| Supplied records |
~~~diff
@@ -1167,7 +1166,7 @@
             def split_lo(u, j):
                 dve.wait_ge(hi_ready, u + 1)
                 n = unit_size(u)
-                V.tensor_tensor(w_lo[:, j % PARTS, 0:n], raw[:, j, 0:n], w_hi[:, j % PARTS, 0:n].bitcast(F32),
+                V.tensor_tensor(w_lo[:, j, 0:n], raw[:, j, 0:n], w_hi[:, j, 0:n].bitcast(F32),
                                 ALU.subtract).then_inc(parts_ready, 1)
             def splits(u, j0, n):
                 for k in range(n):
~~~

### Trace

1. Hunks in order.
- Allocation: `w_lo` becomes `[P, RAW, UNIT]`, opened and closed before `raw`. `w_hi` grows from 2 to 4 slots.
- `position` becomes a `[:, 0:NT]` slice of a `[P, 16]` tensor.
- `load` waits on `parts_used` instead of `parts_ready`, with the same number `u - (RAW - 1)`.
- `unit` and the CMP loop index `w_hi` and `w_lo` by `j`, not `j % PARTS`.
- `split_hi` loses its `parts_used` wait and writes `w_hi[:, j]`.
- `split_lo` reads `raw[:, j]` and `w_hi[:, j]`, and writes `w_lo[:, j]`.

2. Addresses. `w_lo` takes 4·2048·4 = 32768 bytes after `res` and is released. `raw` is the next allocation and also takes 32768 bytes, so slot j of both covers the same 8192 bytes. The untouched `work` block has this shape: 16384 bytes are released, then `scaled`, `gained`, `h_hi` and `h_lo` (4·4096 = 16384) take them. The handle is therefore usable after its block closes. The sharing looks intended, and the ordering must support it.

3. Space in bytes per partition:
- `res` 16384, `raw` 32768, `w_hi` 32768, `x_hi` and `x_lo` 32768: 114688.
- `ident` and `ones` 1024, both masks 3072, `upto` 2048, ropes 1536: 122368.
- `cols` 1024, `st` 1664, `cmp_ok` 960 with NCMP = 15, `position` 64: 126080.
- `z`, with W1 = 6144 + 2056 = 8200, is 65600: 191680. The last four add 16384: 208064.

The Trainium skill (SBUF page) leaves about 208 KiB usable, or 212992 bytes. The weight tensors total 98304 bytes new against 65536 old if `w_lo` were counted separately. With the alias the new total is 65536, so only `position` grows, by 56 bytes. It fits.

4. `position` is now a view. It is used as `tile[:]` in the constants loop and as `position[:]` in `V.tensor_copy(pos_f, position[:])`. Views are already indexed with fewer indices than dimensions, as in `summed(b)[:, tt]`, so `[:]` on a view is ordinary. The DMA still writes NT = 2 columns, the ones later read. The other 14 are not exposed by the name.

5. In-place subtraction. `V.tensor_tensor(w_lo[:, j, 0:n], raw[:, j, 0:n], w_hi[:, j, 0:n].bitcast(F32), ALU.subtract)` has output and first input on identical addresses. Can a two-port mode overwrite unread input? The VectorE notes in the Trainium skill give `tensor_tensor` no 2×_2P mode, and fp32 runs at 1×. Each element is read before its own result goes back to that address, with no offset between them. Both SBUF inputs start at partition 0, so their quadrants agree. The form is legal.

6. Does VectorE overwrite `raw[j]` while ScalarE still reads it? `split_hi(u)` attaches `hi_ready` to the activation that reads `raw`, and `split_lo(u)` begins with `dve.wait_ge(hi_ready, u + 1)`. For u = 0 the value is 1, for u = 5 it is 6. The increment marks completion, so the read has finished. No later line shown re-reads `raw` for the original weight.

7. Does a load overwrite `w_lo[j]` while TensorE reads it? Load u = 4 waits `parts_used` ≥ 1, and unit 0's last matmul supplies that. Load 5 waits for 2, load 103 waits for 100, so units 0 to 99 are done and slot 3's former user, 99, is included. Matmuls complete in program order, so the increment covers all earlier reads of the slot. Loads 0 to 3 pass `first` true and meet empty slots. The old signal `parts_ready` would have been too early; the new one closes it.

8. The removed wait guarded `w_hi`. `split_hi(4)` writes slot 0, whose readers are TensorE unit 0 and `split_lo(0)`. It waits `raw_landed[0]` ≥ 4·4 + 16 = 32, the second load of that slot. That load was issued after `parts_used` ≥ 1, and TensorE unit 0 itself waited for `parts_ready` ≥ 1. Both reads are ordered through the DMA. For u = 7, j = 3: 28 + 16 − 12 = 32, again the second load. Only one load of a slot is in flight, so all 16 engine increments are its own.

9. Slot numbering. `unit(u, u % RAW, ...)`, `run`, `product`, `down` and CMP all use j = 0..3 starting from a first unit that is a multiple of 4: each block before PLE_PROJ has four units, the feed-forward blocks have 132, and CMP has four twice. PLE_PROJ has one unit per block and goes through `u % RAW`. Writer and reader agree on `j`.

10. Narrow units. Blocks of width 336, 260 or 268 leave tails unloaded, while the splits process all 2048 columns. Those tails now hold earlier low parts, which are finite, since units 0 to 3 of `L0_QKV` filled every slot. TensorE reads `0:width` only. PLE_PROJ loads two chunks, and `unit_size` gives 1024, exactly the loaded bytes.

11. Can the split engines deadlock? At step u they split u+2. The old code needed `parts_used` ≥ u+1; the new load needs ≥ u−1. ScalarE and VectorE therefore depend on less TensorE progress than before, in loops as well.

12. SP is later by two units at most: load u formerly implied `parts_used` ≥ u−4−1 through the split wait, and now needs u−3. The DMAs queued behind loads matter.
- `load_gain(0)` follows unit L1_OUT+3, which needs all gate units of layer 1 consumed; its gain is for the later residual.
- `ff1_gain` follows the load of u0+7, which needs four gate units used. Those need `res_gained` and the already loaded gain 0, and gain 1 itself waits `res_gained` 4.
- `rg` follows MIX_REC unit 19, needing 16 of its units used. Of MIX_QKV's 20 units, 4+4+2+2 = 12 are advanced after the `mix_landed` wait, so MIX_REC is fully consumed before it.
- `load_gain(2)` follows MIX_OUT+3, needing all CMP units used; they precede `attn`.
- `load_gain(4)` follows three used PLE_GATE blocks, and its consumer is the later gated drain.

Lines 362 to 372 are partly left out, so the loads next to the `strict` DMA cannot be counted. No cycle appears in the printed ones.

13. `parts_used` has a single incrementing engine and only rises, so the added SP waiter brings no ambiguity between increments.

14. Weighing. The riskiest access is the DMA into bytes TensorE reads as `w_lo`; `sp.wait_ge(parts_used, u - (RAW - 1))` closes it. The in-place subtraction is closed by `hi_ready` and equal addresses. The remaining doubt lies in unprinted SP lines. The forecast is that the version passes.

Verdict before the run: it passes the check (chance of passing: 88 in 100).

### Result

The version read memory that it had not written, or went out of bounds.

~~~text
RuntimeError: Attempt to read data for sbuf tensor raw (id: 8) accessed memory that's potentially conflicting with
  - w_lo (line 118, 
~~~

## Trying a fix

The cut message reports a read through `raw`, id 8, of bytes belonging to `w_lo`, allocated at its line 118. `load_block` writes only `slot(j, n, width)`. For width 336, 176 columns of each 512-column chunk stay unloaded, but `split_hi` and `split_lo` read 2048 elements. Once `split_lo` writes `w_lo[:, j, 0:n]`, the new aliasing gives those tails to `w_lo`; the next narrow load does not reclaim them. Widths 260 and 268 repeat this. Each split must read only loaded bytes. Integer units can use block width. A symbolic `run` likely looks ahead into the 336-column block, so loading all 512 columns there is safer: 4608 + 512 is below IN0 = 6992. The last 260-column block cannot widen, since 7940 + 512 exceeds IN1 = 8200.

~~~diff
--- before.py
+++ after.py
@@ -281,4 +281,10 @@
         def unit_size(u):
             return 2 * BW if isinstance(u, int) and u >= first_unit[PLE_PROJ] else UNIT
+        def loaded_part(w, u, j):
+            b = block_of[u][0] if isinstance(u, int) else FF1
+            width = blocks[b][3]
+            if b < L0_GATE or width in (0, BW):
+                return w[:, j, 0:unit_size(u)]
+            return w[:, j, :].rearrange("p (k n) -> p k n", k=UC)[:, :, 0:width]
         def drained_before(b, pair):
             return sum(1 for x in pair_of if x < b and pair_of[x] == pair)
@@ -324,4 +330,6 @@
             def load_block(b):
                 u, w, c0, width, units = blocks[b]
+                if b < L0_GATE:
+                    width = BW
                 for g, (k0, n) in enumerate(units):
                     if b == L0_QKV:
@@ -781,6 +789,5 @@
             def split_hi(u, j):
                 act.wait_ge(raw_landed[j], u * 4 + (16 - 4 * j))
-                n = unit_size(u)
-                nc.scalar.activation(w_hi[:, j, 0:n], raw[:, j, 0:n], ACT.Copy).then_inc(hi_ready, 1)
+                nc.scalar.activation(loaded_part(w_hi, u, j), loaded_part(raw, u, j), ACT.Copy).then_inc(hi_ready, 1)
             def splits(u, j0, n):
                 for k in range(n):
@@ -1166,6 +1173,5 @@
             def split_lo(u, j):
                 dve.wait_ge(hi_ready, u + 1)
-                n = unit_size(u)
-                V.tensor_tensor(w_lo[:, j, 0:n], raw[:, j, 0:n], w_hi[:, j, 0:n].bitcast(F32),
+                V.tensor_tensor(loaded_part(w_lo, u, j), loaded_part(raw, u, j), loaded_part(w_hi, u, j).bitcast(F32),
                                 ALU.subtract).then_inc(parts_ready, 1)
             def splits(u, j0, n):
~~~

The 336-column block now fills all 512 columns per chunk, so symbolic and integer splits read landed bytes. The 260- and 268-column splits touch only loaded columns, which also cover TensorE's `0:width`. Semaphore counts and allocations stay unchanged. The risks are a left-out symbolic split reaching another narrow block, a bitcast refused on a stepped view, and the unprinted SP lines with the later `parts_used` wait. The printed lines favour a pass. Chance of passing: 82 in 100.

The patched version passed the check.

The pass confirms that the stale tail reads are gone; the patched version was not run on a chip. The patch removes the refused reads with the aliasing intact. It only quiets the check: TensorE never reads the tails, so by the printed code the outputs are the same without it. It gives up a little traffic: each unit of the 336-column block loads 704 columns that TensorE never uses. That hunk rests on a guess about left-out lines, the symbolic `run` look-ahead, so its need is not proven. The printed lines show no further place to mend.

| Activity |
The answer must consist of each line from the entries that contains the string "itself".

| Exercise response |
8. The removed wait guarded `w_hi`. `split_hi(4)` writes slot 0, whose readers are TensorE unit 0 and `split_lo(0)`. It waits `raw_landed[0]` ≥ 4·4 + 16 = 32, the second load of that slot. That load was issued after `parts_used` ≥ 1, and TensorE unit 0 itself waited for `parts_ready` ≥ 1. Both reads are ordered through the DMA. For u = 7, j = 3: 28 + 16 − 12 = 32, again the second load. Only one load of a slot is in flight, so all 16 engine increments are its own.
- `ff1_gain` follows the load of u0+7, which needs four gate units used. Those need `res_gained` and the already loaded gain 0, and gain 1 itself waits `res_gained` 4.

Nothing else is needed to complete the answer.